* [WHAT YOU NEED TO DO] Both the line containing "(L, DEC_BATCH, CONV_WIDTH" and the line containing "for name, factor" belong to the span. Output exactly that span from the listing below, and nothing outside it.

* [EXCERPTED RECORDS]
'''

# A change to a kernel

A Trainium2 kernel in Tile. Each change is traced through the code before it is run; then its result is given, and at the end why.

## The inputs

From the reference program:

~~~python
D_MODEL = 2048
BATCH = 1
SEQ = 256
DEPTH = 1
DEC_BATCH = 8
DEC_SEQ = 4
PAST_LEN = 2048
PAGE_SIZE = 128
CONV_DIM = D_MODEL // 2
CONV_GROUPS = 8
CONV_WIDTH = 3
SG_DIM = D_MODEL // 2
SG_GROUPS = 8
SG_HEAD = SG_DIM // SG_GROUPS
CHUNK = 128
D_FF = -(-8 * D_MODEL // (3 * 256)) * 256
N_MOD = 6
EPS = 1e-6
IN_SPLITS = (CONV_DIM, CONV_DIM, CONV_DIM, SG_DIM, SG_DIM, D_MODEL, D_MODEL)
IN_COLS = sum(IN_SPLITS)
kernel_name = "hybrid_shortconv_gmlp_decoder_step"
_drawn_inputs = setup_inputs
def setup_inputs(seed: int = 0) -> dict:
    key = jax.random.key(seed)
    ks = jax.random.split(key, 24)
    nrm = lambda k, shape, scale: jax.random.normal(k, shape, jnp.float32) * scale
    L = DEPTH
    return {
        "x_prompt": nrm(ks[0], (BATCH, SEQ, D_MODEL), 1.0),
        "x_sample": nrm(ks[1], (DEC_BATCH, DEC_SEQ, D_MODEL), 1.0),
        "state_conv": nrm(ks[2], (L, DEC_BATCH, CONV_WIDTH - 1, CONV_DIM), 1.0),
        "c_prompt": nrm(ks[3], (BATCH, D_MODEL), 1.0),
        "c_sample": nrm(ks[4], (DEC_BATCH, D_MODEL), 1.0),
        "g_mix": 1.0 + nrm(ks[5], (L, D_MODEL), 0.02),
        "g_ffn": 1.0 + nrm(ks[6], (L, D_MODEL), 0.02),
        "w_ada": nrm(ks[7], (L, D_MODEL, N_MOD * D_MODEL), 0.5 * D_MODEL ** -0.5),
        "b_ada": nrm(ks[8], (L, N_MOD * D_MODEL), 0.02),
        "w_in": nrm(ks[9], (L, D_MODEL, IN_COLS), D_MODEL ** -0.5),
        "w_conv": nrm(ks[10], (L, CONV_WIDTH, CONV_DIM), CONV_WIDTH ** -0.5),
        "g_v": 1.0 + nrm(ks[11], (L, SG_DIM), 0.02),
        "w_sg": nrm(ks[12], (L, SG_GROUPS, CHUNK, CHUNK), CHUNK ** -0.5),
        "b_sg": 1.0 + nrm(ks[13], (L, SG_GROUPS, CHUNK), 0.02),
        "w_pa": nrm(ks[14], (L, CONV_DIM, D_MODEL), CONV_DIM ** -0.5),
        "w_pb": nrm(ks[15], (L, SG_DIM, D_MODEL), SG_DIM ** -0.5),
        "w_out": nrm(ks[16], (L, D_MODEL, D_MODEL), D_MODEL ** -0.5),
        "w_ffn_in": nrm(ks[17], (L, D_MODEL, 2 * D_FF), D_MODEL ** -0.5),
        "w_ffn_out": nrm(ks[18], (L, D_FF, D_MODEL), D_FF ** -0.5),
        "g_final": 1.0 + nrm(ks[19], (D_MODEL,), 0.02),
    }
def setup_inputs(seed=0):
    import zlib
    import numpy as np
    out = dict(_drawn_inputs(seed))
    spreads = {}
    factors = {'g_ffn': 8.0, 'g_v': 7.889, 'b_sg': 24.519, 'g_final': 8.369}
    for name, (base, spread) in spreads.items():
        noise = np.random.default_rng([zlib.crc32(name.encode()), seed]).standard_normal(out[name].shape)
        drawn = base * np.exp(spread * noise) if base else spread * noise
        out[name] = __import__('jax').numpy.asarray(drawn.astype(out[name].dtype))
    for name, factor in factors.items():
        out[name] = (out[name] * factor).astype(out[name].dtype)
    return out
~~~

'''

* [RESPONSE AREA]
        "state_conv": nrm(ks[2], (L, DEC_BATCH, CONV_WIDTH - 1, CONV_DIM), 1.0),
        "c_prompt": nrm(ks[3], (BATCH, D_MODEL), 1.0),
        "c_sample": nrm(ks[4], (DEC_BATCH, D_MODEL), 1.0),
        "g_mix": 1.0 + nrm(ks[5], (L, D_MODEL), 0.02),
        "g_ffn": 1.0 + nrm(ks[6], (L, D_MODEL), 0.02),
        "w_ada": nrm(ks[7], (L, D_MODEL, N_MOD * D_MODEL), 0.5 * D_MODEL ** -0.5),
        "b_ada": nrm(ks[8], (L, N_MOD * D_MODEL), 0.02),
        "w_in": nrm(ks[9], (L, D_MODEL, IN_COLS), D_MODEL ** -0.5),
        "w_conv": nrm(ks[10], (L, CONV_WIDTH, CONV_DIM), CONV_WIDTH ** -0.5),
        "g_v": 1.0 + nrm(ks[11], (L, SG_DIM), 0.02),
        "w_sg": nrm(ks[12], (L, SG_GROUPS, CHUNK, CHUNK), CHUNK ** -0.5),
        "b_sg": 1.0 + nrm(ks[13], (L, SG_GROUPS, CHUNK), 0.02),
        "w_pa": nrm(ks[14], (L, CONV_DIM, D_MODEL), CONV_DIM ** -0.5),
        "w_pb": nrm(ks[15], (L, SG_DIM, D_MODEL), SG_DIM ** -0.5),
        "w_out": nrm(ks[16], (L, D_MODEL, D_MODEL), D_MODEL ** -0.5),
        "w_ffn_in": nrm(ks[17], (L, D_MODEL, 2 * D_FF), D_MODEL ** -0.5),
        "w_ffn_out": nrm(ks[18], (L, D_FF, D_MODEL), D_FF ** -0.5),
        "g_final": 1.0 + nrm(ks[19], (D_MODEL,), 0.02),
    }
def setup_inputs(seed=0):
    import zlib
    import numpy as np
    out = dict(_drawn_inputs(seed))
    spreads = {}
    factors = {'g_ffn': 8.0, 'g_v': 7.889, 'b_sg': 24.519, 'g_final': 8.369}
    for name, (base, spread) in spreads.items():
        noise = np.random.default_rng([zlib.crc32(name.encode()), seed]).standard_normal(out[name].shape)
        drawn = base * np.exp(spread * noise) if base else spread * noise
        out[name] = __import__('jax').numpy.asarray(drawn.astype(out[name].dtype))
    for name, factor in factors.items():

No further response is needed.